§ **Provided material**
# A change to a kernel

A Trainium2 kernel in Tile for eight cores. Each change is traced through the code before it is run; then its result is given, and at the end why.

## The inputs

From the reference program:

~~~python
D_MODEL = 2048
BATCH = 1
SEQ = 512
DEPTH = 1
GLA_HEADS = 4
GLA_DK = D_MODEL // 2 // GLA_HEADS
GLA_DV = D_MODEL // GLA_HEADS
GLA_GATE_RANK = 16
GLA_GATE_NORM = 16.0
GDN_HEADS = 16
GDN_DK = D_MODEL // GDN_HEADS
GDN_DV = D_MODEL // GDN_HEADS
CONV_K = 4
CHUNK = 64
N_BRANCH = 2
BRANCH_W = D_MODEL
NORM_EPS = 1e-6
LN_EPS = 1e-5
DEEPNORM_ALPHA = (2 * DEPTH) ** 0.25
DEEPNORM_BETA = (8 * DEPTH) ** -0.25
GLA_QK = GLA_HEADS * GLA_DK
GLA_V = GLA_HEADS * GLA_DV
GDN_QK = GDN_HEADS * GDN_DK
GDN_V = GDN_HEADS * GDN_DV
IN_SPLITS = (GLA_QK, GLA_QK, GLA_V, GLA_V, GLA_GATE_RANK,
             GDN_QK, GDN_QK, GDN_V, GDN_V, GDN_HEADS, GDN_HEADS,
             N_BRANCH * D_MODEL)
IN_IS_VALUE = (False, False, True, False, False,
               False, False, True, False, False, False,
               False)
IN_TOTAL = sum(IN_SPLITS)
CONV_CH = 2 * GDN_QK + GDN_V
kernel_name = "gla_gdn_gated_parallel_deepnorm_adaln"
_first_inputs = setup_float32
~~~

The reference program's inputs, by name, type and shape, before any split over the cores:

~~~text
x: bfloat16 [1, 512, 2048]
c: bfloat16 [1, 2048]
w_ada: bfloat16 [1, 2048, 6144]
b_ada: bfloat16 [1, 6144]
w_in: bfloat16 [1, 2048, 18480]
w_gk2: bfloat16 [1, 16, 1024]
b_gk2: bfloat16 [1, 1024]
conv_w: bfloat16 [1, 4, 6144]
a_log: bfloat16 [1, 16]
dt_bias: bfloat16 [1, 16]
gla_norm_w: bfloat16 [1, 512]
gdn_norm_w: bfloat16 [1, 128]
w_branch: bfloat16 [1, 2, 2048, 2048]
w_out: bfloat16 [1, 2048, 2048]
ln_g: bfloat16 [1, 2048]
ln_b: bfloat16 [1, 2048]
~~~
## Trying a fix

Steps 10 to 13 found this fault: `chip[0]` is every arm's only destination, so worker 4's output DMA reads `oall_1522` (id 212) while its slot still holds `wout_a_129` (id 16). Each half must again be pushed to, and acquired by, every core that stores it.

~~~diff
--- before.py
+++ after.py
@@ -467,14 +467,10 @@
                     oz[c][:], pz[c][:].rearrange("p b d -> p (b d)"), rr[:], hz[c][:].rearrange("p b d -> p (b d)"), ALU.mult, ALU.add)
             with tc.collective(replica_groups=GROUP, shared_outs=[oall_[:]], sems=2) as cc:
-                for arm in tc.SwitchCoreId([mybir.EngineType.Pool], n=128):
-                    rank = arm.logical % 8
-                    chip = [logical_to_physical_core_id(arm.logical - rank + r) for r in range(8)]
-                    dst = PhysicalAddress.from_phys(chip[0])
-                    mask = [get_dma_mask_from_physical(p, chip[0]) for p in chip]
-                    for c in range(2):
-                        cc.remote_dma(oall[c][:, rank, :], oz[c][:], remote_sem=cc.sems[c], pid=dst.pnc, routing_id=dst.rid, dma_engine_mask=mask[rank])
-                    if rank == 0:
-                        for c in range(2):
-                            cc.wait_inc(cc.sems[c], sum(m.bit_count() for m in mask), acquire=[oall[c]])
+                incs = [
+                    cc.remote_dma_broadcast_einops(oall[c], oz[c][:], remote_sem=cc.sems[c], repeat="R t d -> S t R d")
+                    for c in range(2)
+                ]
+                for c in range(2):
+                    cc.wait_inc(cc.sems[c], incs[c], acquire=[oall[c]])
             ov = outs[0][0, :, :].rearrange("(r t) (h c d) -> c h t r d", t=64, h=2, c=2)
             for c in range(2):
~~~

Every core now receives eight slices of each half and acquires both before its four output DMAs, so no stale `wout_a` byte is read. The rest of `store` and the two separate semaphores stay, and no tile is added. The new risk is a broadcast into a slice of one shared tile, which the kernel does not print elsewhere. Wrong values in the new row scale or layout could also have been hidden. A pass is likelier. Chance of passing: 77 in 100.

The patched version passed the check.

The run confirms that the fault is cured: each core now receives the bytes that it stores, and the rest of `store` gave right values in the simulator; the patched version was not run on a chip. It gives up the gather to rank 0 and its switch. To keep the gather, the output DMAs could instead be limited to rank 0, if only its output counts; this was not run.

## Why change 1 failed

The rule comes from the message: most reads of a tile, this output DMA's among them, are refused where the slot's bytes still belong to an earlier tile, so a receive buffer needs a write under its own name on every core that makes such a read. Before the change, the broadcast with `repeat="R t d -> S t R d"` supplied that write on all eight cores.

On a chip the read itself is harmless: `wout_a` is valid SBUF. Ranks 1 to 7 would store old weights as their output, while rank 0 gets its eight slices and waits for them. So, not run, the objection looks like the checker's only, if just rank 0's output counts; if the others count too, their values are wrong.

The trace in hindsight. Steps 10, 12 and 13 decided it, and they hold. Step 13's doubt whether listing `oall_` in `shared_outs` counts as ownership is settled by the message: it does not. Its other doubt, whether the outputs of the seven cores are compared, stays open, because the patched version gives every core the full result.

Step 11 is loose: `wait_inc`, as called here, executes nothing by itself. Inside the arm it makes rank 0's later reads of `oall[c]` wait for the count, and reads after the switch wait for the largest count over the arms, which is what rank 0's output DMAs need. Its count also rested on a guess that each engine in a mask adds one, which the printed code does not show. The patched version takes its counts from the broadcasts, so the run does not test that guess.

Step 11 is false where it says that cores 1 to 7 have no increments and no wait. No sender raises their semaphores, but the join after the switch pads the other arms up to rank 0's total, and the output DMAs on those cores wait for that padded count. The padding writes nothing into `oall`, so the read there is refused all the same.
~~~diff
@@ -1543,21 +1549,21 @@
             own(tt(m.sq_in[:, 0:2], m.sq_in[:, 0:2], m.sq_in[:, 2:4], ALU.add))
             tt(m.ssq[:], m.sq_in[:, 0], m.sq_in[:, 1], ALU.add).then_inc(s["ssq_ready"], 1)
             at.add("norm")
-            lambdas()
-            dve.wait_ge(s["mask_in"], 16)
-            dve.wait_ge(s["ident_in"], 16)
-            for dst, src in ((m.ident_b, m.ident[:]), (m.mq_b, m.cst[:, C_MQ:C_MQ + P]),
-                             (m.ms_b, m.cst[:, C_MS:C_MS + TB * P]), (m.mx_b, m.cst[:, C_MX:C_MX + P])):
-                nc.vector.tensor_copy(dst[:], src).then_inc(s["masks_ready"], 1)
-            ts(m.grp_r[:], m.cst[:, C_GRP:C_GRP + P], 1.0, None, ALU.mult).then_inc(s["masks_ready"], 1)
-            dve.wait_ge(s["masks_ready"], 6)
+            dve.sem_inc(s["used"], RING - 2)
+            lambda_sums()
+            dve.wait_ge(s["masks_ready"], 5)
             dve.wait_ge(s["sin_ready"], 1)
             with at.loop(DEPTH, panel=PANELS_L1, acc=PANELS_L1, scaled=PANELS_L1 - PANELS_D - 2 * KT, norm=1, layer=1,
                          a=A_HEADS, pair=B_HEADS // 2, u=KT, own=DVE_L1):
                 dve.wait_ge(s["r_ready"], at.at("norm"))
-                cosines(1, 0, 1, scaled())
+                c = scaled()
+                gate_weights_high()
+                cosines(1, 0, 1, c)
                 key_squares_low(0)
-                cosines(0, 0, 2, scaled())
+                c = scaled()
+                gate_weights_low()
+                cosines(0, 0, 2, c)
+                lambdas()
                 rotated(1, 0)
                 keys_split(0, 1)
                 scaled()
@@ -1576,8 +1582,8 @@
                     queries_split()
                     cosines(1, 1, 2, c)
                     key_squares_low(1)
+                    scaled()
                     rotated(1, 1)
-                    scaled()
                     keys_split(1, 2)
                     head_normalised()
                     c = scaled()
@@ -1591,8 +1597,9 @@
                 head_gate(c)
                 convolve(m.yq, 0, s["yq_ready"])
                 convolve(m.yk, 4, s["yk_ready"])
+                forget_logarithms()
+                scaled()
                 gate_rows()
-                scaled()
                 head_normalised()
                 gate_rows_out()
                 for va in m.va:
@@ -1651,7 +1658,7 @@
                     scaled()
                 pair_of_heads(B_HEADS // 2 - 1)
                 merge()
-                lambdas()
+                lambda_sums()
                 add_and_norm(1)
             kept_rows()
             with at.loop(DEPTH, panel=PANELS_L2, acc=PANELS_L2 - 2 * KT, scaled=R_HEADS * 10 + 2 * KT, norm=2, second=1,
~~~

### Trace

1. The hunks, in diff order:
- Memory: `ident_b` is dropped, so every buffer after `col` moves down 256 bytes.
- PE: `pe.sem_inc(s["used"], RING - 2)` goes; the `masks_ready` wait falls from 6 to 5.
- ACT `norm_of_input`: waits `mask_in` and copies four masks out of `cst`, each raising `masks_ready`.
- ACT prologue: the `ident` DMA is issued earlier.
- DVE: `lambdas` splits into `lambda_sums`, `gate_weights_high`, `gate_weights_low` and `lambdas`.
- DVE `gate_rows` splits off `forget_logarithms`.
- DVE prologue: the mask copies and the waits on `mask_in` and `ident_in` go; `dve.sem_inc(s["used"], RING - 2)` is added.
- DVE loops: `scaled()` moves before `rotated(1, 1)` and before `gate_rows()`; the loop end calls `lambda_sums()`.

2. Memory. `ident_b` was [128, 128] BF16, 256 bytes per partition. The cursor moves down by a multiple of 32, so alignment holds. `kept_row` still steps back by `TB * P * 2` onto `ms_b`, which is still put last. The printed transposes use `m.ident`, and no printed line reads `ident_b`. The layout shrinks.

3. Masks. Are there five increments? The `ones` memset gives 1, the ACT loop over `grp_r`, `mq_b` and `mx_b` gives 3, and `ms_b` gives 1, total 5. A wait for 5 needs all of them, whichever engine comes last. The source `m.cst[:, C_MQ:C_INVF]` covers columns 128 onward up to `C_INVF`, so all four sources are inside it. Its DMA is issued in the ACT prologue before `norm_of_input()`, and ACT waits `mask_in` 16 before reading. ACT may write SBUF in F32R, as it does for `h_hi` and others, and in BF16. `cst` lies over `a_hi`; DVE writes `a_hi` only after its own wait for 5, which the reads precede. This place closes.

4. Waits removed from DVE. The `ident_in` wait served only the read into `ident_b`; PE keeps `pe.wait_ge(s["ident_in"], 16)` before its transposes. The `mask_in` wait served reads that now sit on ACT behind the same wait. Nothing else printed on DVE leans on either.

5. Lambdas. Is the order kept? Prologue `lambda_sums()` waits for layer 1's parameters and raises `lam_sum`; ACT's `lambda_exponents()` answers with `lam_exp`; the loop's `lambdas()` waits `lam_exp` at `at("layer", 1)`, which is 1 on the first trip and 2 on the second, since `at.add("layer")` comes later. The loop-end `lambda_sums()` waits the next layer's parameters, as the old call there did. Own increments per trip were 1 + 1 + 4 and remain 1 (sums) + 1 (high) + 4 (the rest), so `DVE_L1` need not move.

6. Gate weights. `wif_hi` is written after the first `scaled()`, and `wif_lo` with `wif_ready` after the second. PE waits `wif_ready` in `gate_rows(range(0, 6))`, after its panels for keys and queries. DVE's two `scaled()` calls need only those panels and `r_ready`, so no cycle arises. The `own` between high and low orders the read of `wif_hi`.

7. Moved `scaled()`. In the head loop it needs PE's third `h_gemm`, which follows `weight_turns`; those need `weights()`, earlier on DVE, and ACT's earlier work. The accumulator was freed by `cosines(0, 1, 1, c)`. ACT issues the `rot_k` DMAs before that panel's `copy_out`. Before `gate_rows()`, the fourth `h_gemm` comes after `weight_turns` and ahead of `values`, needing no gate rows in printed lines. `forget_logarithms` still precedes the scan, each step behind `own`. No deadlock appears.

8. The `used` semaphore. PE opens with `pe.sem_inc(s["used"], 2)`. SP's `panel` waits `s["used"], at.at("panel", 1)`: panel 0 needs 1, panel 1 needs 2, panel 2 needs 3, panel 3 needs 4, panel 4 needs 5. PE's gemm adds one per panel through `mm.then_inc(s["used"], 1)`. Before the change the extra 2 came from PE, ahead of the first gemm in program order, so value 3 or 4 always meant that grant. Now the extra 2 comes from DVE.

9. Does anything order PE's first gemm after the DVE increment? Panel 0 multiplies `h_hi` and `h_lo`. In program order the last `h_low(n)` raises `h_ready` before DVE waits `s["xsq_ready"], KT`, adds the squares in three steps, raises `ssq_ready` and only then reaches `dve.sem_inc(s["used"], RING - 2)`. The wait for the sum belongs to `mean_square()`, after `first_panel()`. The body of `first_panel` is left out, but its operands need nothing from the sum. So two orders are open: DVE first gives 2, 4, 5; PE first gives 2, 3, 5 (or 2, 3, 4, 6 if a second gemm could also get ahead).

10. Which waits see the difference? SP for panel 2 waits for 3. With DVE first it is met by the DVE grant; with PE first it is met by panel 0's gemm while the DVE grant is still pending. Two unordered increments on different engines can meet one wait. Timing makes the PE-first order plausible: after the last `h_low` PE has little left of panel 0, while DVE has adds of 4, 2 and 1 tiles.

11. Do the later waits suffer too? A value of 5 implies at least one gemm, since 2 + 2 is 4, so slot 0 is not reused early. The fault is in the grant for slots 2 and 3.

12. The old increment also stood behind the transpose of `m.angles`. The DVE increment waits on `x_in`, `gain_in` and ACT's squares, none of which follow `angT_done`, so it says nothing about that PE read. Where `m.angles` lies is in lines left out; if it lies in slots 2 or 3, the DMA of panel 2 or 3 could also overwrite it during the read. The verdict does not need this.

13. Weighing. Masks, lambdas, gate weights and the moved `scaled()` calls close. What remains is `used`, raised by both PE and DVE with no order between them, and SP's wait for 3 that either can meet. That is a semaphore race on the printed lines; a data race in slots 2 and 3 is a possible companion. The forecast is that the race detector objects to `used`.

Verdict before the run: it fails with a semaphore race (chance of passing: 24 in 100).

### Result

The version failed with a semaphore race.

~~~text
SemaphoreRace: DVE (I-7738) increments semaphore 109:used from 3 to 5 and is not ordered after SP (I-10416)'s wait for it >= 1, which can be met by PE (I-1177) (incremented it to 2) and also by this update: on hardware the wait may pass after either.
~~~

§ **Work item**
Take exactly the lines from the one containing "3. Masks. Are" through the one containing "6. Gate weights." in the data above, and output them with nothing added.

§ **Output below**
3. Masks. Are there five increments? The `ones` memset gives 1, the ACT loop over `grp_r`, `mq_b` and `mx_b` gives 3, and `ms_b` gives 1, total 5. A wait for 5 needs all of them, whichever engine comes last. The source `m.cst[:, C_MQ:C_INVF]` covers columns 128 onward up to `C_INVF`, so all four sources are inside it. Its DMA is issued in the ACT prologue before `norm_of_input()`, and ACT waits `mask_in` 16 before reading. ACT may write SBUF in F32R, as it does for `h_hi` and others, and in BF16. `cst` lies over `a_hi`; DVE writes `a_hi` only after its own wait for 5, which the reads precede. This place closes.

4. Waits removed from DVE. The `ident_in` wait served only the read into `ident_b`; PE keeps `pe.wait_ge(s["ident_in"], 16)` before its transposes. The `mask_in` wait served reads that now sit on ACT behind the same wait. Nothing else printed on DVE leans on either.

5. Lambdas. Is the order kept? Prologue `lambda_sums()` waits for layer 1's parameters and raises `lam_sum`; ACT's `lambda_exponents()` answers with `lam_exp`; the loop's `lambdas()` waits `lam_exp` at `at("layer", 1)`, which is 1 on the first trip and 2 on the second, since `at.add("layer")` comes later. The loop-end `lambda_sums()` waits the next layer's parameters, as the old call there did. Own increments per trip were 1 + 1 + 4 and remain 1 (sums) + 1 (high) + 4 (the rest), so `DVE_L1` need not move.

6. Gate weights. `wif_hi` is written after the first `scaled()`, and `wif_lo` with `wif_ready` after the second. PE waits `wif_ready` in `gate_rows(range(0, 6))`, after its panels for keys and queries. DVE's two `scaled()` calls need only those panels and `r_ready`, so no cycle arises. The `own` between high and low orders the read of `wif_hi`.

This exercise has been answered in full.